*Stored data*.
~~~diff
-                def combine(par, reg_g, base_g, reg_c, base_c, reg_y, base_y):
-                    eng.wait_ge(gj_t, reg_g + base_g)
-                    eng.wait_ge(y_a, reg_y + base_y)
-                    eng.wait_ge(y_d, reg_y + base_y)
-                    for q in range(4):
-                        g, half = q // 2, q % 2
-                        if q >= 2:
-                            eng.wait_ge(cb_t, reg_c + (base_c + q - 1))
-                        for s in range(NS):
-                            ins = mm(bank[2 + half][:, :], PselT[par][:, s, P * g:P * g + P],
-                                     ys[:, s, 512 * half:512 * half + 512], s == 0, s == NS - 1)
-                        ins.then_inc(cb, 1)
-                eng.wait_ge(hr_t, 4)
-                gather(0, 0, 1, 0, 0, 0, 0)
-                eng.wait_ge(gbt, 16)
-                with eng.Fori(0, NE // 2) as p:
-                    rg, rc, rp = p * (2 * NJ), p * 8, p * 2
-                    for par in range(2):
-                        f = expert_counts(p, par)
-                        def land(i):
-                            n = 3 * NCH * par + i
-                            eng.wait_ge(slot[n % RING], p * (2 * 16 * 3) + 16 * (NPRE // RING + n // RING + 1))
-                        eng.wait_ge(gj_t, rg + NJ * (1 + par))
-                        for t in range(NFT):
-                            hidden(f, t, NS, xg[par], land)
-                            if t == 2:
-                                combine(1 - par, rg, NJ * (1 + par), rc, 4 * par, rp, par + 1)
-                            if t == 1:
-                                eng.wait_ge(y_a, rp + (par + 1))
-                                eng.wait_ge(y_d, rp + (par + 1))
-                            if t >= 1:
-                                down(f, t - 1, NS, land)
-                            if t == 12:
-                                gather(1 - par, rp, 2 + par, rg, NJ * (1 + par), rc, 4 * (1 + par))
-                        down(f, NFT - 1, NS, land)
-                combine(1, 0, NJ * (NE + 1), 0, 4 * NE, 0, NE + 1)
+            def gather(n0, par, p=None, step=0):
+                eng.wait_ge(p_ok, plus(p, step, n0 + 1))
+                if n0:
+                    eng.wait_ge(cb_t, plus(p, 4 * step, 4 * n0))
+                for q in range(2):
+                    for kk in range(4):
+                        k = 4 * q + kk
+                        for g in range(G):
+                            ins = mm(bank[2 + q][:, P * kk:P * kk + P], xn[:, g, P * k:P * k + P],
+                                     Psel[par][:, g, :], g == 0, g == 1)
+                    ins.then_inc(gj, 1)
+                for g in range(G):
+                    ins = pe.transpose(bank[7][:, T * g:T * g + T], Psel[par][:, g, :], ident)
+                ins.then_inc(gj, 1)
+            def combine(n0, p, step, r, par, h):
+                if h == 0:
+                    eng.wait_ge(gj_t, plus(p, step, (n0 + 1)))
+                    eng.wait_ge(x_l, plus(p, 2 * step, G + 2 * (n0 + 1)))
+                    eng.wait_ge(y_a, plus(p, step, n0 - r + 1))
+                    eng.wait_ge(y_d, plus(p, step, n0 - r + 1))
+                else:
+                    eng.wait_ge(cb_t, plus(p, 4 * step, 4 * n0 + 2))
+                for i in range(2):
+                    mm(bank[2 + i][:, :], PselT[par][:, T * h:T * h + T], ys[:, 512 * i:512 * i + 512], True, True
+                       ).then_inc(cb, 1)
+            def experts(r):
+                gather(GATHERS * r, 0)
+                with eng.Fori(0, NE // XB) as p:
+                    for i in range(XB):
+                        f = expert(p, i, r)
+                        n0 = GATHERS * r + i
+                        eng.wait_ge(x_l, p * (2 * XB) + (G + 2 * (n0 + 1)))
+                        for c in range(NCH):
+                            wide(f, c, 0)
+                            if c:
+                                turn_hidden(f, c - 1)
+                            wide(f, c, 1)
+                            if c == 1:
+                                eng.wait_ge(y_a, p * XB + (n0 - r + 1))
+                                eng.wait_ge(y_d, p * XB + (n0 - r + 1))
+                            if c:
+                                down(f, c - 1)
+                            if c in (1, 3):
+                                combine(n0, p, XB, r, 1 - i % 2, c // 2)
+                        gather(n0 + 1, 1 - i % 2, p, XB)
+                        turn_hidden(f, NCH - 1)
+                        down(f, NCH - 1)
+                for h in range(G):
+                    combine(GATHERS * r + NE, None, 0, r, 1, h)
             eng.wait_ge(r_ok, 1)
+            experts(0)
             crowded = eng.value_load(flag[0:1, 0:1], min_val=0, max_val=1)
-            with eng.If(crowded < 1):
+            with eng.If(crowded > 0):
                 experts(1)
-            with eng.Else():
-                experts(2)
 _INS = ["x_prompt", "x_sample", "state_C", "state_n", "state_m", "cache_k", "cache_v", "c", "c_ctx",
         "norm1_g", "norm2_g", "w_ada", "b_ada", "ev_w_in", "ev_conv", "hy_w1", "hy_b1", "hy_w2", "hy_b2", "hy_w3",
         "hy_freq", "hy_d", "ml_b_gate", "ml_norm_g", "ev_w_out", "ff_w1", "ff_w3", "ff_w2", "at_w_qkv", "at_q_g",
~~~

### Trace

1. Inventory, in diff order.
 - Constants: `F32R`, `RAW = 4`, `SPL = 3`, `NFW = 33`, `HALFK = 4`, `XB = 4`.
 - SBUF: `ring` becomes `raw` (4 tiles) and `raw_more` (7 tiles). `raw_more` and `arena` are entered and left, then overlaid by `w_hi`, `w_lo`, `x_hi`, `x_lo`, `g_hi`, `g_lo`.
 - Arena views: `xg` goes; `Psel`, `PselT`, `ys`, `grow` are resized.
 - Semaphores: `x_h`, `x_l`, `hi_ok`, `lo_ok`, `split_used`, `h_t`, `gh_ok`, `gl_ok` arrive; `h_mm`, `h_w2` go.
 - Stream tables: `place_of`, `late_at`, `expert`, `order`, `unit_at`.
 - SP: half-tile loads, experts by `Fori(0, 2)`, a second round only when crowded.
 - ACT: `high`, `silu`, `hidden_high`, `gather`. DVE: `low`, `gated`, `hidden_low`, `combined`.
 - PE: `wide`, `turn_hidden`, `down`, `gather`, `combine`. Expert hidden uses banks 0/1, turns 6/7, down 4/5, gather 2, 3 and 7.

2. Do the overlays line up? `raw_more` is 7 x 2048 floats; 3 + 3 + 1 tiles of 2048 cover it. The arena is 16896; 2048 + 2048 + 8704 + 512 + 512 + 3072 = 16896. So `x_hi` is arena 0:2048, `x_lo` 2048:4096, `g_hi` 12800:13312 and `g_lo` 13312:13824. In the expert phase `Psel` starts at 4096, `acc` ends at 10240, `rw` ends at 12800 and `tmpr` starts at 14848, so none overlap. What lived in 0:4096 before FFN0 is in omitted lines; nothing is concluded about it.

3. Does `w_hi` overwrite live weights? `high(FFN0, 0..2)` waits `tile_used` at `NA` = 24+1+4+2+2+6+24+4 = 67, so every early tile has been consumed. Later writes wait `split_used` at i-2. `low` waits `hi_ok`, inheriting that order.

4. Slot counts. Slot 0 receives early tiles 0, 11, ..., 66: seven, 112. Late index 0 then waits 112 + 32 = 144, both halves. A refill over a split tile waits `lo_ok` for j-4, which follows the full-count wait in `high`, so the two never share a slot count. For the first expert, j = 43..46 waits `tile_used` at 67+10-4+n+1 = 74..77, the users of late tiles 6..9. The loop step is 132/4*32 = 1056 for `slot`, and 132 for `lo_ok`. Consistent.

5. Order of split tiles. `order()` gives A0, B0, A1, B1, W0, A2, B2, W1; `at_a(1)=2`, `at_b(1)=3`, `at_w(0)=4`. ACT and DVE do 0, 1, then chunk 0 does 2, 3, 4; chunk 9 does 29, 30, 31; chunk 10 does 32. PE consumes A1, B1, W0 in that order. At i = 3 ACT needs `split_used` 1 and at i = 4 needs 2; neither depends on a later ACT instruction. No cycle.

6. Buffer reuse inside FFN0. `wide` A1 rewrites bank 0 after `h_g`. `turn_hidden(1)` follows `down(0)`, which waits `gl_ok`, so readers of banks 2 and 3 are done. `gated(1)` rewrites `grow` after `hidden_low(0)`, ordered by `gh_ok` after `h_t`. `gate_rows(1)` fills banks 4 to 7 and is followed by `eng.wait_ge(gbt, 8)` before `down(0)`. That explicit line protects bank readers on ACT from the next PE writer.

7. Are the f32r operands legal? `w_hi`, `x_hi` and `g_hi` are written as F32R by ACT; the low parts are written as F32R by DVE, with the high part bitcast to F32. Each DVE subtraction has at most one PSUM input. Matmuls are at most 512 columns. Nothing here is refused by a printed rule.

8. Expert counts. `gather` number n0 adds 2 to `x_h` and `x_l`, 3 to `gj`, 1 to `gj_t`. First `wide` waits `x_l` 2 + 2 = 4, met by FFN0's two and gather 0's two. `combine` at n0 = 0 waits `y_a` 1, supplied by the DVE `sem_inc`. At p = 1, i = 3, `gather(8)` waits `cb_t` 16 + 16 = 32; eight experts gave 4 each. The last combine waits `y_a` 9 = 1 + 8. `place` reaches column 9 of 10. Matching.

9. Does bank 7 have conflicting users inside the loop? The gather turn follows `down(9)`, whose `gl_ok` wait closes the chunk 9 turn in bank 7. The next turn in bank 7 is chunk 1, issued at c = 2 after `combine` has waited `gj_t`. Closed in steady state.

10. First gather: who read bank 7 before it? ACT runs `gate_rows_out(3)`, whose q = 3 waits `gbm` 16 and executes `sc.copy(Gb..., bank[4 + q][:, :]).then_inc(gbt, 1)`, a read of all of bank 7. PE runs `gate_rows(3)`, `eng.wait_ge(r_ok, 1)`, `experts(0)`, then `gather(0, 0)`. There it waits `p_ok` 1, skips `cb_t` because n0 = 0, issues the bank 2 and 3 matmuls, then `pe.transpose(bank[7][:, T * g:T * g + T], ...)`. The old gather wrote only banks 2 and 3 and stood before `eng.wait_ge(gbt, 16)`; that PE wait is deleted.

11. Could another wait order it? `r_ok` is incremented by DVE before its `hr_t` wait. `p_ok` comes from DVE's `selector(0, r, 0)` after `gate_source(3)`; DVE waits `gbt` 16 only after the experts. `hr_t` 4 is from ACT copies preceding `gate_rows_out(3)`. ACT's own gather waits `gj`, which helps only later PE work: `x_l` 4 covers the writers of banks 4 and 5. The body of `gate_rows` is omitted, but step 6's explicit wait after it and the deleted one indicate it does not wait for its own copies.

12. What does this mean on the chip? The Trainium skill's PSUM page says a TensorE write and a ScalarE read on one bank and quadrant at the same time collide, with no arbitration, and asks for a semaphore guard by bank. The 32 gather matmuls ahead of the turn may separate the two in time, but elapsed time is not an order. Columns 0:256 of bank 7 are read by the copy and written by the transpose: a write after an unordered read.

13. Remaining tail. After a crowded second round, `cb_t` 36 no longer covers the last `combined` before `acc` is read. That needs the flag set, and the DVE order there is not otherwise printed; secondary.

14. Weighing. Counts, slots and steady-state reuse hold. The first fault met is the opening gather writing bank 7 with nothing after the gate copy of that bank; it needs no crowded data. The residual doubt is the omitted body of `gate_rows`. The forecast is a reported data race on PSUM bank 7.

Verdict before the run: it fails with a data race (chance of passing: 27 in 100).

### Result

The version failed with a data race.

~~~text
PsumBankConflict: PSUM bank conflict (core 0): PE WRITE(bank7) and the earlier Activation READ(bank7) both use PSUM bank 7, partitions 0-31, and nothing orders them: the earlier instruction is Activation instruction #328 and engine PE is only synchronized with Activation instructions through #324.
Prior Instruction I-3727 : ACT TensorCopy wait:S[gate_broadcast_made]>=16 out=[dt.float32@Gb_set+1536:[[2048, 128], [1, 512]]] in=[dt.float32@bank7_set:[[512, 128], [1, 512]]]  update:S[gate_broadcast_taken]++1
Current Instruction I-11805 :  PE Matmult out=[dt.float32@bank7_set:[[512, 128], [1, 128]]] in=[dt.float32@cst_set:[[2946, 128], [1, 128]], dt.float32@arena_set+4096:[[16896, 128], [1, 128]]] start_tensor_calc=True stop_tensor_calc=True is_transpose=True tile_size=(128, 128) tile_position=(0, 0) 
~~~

*Exercise instructions*. Find every line in the records above that contains the word "printed", and copy each one.

*Task output*.
7. Are the f32r operands legal? `w_hi`, `x_hi` and `g_hi` are written as F32R by ACT; the low parts are written as F32R by DVE, with the high part bitcast to F32. Each DVE subtraction has at most one PSUM input. Matmuls are at most 512 columns. Nothing here is refused by a printed rule.
13. Remaining tail. After a crowded second round, `cb_t` 36 no longer covers the last `combined` before `acc` is read. That needs the flag set, and the DVE order there is not otherwise printed; secondary.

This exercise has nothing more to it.